--- AIM OF THE TASK ---
If a line of the data below holds the word "gmul", list it.
════════
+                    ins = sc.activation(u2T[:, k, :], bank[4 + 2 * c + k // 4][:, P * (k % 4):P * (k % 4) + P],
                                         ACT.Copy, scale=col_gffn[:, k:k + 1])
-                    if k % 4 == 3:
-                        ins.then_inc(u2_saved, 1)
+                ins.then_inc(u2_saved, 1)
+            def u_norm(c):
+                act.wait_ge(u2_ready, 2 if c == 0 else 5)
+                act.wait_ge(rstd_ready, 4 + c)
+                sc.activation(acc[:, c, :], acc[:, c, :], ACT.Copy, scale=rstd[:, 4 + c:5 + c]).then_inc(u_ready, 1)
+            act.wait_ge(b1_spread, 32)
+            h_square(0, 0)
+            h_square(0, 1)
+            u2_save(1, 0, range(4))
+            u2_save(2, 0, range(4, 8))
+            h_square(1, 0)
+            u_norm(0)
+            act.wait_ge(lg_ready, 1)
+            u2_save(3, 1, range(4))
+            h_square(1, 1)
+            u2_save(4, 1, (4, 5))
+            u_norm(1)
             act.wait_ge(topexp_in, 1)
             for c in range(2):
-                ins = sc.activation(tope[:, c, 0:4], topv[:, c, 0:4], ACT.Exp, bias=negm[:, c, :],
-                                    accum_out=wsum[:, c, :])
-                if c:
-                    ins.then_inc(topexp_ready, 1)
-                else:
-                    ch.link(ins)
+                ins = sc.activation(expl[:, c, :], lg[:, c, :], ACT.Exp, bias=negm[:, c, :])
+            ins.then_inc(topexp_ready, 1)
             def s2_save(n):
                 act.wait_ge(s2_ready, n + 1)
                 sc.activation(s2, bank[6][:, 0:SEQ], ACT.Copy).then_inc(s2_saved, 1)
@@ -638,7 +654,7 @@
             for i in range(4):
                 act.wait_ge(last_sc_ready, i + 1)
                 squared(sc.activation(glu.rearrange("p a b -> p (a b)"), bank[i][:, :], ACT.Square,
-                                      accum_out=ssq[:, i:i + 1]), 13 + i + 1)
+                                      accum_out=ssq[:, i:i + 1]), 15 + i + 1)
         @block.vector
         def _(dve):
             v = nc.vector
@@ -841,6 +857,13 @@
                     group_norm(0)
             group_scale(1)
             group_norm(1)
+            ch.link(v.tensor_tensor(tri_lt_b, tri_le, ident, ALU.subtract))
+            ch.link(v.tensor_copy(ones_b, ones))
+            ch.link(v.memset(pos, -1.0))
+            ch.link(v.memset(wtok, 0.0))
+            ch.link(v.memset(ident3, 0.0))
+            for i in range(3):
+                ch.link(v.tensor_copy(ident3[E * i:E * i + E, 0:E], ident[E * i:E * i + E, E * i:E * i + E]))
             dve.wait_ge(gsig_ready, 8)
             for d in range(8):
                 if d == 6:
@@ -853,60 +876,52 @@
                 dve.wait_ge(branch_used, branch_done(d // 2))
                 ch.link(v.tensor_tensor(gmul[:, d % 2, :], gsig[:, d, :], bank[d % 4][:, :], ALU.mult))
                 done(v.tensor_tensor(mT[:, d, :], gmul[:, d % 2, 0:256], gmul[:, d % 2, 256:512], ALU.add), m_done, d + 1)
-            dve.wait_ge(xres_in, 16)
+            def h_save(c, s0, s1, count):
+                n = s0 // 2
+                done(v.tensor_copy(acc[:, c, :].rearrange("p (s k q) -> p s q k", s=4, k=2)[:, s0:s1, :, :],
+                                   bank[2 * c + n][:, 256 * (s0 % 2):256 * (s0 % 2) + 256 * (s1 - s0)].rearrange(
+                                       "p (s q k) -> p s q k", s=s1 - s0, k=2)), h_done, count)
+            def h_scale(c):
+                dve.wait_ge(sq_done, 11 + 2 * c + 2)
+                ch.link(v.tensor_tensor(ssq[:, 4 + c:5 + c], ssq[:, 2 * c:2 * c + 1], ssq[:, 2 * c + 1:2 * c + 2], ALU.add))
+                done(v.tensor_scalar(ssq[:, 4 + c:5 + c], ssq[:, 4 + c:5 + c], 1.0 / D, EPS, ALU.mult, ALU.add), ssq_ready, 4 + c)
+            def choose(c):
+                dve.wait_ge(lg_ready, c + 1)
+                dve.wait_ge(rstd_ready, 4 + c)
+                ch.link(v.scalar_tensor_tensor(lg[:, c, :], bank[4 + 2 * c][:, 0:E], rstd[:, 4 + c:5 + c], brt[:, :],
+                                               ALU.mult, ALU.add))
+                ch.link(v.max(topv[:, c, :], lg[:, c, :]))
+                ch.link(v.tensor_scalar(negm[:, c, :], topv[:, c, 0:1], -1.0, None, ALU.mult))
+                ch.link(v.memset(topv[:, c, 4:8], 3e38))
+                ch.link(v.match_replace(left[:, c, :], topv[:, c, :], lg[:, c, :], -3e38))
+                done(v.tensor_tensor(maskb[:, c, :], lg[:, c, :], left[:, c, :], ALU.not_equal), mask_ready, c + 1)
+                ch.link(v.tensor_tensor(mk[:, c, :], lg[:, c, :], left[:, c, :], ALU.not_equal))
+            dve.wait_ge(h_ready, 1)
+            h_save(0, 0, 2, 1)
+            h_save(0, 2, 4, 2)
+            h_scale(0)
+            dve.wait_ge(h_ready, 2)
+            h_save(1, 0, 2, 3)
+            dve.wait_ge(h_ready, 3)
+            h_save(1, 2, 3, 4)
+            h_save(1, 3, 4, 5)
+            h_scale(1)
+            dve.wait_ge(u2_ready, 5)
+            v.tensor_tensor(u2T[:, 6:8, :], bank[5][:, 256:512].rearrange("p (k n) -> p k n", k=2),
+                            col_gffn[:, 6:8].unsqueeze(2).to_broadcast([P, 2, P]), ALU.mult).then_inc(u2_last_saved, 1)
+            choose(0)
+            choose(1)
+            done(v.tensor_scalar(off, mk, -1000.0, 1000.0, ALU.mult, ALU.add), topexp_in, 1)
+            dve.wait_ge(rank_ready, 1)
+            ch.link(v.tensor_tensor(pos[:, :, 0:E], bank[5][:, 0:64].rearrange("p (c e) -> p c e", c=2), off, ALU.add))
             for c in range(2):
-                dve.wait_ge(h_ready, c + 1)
════════
--- WRITTEN RESPONSE ---
                 ch.link(v.tensor_tensor(gmul[:, d % 2, :], gsig[:, d, :], bank[d % 4][:, :], ALU.mult))
                 done(v.tensor_tensor(mT[:, d, :], gmul[:, d % 2, 0:256], gmul[:, d % 2, 256:512], ALU.add), m_done, d + 1)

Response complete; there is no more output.